Work task >> Once the line containing "self.clock += us" has been written out, stop; until then, restate each line of the entries below word for word from the first.

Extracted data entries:
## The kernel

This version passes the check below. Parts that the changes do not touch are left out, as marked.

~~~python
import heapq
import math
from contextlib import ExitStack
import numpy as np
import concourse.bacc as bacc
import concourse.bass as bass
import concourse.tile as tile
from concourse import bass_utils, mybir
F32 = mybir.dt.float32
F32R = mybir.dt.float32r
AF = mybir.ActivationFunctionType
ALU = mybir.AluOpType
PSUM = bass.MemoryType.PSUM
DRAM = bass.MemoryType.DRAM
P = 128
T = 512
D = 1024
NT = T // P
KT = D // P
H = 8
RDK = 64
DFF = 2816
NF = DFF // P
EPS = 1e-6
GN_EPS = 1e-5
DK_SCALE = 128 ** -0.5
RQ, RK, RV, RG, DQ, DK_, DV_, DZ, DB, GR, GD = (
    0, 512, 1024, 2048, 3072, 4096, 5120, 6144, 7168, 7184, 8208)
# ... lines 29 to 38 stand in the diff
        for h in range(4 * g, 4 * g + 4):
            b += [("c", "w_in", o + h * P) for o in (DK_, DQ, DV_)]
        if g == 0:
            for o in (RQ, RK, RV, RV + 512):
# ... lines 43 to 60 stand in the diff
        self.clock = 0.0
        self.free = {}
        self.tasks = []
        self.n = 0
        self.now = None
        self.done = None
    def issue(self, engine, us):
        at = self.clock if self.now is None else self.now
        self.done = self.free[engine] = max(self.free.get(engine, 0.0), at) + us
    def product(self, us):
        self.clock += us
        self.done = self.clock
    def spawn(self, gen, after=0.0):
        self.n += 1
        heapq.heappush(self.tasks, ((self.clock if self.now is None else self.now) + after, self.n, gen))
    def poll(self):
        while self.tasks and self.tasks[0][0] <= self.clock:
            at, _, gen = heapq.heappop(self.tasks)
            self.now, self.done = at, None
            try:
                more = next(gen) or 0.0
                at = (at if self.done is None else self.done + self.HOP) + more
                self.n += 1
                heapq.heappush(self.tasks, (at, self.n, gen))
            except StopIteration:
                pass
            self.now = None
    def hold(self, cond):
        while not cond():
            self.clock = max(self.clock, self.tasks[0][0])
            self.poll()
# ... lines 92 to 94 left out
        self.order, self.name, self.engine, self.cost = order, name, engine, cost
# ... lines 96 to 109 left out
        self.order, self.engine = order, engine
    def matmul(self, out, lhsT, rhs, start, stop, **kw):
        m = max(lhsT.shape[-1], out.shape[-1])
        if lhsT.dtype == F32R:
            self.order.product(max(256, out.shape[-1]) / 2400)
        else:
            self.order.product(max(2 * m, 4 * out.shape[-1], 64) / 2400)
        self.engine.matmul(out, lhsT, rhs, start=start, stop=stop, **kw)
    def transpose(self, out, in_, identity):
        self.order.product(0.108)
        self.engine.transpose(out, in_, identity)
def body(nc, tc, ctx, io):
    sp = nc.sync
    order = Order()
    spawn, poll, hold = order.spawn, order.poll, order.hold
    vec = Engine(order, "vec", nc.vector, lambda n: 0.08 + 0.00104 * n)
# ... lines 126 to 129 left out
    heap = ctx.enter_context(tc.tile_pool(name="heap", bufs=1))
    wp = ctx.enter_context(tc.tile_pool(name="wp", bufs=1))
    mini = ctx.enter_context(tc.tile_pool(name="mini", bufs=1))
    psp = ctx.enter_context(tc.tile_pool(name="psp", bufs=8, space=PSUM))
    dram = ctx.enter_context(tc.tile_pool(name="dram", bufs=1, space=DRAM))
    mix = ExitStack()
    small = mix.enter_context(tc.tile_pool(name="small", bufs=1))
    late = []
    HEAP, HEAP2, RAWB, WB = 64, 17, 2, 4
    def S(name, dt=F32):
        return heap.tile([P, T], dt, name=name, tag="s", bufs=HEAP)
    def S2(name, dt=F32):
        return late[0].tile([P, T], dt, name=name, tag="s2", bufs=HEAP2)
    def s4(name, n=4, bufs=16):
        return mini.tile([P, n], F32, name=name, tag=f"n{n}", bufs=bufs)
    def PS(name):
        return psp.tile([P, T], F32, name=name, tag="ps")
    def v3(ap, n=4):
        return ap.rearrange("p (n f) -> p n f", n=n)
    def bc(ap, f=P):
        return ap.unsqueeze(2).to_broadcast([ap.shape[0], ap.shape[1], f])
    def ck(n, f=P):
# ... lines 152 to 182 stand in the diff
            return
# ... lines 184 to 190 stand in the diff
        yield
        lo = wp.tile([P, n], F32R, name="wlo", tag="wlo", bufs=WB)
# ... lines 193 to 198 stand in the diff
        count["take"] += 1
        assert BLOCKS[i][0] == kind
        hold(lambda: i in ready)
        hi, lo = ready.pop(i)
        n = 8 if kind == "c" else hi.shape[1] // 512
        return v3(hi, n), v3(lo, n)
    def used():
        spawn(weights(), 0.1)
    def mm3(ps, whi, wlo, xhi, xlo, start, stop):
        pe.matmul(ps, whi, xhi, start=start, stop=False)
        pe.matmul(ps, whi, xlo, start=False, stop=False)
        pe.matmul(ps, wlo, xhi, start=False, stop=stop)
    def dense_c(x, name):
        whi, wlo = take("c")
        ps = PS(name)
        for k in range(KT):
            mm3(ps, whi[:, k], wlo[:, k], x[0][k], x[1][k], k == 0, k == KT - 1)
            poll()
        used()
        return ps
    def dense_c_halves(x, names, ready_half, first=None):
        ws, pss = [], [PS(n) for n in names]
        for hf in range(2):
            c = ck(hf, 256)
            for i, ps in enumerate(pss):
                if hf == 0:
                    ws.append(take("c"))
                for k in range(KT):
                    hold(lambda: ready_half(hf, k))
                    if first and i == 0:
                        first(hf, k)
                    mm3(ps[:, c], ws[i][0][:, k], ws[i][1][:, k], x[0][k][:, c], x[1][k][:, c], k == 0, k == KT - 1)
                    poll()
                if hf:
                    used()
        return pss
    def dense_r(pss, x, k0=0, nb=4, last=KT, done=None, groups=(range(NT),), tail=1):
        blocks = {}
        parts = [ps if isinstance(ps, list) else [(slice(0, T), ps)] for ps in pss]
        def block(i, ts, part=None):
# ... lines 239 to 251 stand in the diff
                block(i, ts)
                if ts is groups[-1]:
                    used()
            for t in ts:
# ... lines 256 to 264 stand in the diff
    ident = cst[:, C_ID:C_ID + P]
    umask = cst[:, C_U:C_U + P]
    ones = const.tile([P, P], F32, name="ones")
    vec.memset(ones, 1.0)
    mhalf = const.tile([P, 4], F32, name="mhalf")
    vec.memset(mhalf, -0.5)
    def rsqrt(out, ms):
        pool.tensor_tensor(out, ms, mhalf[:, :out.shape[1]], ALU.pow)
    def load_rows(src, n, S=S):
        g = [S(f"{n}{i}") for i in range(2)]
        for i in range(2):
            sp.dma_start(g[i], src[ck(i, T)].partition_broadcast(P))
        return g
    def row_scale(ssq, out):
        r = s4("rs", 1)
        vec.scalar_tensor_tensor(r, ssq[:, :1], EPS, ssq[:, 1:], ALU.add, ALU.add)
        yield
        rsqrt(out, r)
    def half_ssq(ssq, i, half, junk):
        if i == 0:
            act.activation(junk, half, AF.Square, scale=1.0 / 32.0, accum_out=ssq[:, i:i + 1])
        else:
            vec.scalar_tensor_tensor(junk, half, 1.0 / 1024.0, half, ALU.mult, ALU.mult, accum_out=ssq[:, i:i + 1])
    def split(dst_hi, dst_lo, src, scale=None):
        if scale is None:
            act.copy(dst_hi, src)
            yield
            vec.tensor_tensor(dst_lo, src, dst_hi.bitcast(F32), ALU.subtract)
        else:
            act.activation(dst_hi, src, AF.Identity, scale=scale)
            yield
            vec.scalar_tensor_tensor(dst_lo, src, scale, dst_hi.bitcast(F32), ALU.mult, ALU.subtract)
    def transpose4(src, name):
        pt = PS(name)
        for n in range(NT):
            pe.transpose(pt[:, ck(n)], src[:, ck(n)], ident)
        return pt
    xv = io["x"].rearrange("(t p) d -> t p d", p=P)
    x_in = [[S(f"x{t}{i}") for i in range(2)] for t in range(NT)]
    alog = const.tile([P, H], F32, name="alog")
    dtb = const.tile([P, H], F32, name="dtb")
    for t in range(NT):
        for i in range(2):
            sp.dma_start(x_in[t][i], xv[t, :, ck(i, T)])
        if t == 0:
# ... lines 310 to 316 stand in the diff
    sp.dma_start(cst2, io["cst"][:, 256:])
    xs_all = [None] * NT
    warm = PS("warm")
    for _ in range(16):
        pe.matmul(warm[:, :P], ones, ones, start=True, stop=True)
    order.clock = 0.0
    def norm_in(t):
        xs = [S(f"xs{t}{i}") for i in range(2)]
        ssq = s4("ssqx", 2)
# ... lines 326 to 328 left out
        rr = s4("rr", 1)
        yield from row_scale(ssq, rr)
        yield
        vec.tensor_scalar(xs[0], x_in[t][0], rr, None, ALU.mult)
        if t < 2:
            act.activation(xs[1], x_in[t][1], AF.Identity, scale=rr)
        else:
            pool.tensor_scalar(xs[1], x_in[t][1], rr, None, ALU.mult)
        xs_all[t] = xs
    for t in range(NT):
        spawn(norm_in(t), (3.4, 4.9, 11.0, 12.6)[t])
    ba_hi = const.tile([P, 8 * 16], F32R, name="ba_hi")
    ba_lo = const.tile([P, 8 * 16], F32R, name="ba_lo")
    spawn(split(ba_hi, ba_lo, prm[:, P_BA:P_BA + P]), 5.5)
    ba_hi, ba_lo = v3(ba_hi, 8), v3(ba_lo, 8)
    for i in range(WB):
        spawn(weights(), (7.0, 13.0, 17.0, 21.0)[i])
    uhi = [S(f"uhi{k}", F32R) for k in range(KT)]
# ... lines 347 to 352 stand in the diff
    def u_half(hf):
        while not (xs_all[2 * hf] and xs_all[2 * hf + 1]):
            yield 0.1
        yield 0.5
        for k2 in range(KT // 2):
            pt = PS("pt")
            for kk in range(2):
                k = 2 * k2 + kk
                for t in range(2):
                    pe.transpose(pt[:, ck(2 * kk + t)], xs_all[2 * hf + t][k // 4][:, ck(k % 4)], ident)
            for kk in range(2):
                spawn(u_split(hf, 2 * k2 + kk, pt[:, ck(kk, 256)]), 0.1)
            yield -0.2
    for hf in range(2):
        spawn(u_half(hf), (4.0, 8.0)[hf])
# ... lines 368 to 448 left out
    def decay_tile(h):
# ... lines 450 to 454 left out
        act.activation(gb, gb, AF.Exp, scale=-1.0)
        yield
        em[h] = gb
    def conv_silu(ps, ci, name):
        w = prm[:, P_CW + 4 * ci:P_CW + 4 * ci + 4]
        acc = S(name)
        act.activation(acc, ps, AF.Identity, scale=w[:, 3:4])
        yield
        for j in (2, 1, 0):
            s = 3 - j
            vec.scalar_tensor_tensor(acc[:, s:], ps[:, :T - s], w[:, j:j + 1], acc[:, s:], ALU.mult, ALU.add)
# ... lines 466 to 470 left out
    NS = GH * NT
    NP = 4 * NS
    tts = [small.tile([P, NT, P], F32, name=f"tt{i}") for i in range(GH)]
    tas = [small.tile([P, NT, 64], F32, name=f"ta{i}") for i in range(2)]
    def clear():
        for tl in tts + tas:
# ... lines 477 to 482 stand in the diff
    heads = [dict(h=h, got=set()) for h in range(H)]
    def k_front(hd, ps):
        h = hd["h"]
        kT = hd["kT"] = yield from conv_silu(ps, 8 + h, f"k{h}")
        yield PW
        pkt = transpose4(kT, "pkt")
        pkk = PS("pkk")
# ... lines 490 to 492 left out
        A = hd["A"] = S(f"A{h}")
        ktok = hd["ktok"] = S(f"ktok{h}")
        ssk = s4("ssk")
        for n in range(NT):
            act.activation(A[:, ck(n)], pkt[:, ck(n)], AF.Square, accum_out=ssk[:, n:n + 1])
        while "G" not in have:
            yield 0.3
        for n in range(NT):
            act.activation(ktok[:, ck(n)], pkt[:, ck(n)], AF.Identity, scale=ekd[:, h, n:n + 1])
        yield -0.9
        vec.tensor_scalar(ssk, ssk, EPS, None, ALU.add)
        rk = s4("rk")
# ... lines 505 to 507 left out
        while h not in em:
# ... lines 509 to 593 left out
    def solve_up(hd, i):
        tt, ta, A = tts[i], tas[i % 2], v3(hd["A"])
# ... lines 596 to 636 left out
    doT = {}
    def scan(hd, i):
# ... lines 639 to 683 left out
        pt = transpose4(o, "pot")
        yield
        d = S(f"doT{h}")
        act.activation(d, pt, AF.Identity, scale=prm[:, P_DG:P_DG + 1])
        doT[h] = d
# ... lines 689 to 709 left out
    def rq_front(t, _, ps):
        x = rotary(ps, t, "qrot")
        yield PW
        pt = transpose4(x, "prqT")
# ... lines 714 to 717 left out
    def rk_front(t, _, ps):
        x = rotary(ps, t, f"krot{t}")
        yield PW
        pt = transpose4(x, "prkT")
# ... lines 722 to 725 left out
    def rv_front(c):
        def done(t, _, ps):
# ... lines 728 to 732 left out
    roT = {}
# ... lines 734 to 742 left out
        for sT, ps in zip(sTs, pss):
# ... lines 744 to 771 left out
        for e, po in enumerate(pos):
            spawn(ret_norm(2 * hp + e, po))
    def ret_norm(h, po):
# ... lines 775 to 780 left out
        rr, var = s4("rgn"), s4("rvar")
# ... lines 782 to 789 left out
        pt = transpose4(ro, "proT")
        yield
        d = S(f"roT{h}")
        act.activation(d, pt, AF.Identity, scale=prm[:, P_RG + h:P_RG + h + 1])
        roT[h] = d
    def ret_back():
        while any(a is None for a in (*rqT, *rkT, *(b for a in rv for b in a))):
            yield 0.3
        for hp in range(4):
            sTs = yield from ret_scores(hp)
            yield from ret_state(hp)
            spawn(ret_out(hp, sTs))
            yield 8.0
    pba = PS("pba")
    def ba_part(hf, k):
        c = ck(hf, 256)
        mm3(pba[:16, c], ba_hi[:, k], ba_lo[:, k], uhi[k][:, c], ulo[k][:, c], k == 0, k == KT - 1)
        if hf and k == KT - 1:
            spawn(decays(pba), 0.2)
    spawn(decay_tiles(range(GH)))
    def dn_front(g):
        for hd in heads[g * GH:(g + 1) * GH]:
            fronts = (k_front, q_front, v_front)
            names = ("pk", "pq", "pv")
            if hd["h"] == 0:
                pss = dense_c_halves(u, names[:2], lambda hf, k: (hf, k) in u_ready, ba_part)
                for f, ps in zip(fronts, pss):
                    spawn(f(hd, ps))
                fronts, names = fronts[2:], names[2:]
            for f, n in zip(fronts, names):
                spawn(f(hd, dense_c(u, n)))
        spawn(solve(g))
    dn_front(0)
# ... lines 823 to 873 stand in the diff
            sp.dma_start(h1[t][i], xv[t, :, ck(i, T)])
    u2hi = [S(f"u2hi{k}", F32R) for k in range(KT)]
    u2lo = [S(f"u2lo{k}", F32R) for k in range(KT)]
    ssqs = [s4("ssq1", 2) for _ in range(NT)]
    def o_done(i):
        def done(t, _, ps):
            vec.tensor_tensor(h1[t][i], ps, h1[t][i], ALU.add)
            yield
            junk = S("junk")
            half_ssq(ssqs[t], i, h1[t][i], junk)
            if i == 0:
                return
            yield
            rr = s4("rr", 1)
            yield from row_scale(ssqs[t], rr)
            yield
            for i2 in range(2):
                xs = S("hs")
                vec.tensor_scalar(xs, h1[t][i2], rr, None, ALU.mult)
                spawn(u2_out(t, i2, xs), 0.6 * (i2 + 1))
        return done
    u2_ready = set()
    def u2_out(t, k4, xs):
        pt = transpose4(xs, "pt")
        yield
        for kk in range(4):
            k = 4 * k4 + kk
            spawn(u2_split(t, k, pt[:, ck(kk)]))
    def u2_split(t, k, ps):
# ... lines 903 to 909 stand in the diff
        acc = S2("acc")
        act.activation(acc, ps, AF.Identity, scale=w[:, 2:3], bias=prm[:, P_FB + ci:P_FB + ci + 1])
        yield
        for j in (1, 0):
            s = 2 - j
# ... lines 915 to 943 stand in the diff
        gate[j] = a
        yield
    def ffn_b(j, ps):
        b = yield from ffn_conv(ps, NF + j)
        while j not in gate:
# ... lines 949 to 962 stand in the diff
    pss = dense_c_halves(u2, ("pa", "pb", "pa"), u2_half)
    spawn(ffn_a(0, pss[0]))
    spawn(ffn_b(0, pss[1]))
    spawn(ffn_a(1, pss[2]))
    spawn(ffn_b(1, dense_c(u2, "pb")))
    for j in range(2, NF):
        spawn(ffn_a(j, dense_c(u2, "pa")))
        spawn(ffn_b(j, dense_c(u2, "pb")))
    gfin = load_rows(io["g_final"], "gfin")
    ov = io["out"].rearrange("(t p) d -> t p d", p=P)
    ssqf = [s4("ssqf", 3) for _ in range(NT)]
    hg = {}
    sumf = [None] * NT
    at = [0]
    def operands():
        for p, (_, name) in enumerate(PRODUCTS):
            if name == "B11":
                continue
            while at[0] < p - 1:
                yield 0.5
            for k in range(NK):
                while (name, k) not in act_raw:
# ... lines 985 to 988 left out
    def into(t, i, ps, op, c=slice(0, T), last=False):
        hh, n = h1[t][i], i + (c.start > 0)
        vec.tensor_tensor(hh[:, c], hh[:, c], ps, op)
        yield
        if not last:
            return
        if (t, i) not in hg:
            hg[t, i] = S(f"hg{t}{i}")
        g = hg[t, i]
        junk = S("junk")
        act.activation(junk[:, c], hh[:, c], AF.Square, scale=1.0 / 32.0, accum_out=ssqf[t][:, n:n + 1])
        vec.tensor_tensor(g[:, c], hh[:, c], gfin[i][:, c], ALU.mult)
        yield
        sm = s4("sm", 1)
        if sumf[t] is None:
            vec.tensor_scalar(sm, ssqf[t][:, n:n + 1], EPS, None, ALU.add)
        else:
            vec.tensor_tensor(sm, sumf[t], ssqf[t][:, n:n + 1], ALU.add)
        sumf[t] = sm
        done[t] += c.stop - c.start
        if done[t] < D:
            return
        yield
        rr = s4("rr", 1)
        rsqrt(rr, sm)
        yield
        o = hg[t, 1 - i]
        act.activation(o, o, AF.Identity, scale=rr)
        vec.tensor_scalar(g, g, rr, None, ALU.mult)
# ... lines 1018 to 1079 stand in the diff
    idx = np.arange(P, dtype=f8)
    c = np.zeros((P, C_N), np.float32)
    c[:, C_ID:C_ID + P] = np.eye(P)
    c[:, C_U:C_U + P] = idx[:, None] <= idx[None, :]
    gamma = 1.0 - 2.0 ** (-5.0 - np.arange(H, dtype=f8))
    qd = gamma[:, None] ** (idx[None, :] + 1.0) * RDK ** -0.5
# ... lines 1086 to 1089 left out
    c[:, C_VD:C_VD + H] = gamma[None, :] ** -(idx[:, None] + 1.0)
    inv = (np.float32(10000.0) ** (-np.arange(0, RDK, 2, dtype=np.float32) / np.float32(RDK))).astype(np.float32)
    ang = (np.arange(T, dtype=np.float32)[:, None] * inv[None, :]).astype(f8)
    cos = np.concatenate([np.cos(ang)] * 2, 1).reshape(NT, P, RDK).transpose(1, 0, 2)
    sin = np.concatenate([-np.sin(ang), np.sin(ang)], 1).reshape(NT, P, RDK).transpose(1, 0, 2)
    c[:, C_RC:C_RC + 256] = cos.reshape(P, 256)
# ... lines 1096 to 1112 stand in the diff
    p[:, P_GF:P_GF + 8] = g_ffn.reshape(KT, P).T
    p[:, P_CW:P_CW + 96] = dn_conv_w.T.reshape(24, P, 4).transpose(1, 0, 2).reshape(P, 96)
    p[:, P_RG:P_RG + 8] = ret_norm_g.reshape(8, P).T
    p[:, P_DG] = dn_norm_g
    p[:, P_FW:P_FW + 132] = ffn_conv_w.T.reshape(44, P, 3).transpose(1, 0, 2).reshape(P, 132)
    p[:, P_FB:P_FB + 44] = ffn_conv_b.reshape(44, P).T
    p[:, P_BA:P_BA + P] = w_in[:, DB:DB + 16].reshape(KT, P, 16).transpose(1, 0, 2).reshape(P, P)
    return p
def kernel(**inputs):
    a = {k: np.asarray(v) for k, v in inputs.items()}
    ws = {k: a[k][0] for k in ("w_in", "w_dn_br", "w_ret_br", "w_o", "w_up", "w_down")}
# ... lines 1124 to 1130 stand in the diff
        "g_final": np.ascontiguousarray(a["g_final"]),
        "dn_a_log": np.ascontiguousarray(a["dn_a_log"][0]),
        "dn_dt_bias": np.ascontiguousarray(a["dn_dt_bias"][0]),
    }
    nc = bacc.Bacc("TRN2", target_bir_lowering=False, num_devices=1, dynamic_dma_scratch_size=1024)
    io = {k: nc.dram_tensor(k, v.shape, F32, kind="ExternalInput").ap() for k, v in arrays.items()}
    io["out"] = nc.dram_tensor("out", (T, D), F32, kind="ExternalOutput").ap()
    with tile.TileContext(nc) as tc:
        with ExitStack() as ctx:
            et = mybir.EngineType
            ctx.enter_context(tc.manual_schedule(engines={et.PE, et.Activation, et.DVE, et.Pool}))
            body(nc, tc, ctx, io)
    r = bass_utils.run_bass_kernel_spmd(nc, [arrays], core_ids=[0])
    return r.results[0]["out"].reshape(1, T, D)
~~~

Written answer >>
## The kernel

This version passes the check below. Parts that the changes do not touch are left out, as marked.

~~~python
import heapq
import math
from contextlib import ExitStack
import numpy as np
import concourse.bacc as bacc
import concourse.bass as bass
import concourse.tile as tile
from concourse import bass_utils, mybir
F32 = mybir.dt.float32
F32R = mybir.dt.float32r
AF = mybir.ActivationFunctionType
ALU = mybir.AluOpType
PSUM = bass.MemoryType.PSUM
DRAM = bass.MemoryType.DRAM
P = 128
T = 512
D = 1024
NT = T // P
KT = D // P
H = 8
RDK = 64
DFF = 2816
NF = DFF // P
EPS = 1e-6
GN_EPS = 1e-5
DK_SCALE = 128 ** -0.5
RQ, RK, RV, RG, DQ, DK_, DV_, DZ, DB, GR, GD = (
    0, 512, 1024, 2048, 3072, 4096, 5120, 6144, 7168, 7184, 8208)
# ... lines 29 to 38 stand in the diff
        for h in range(4 * g, 4 * g + 4):
            b += [("c", "w_in", o + h * P) for o in (DK_, DQ, DV_)]
        if g == 0:
            for o in (RQ, RK, RV, RV + 512):
# ... lines 43 to 60 stand in the diff
        self.clock = 0.0
        self.free = {}
        self.tasks = []
        self.n = 0
        self.now = None
        self.done = None
    def issue(self, engine, us):
        at = self.clock if self.now is None else self.now
        self.done = self.free[engine] = max(self.free.get(engine, 0.0), at) + us
    def product(self, us):
        self.clock += us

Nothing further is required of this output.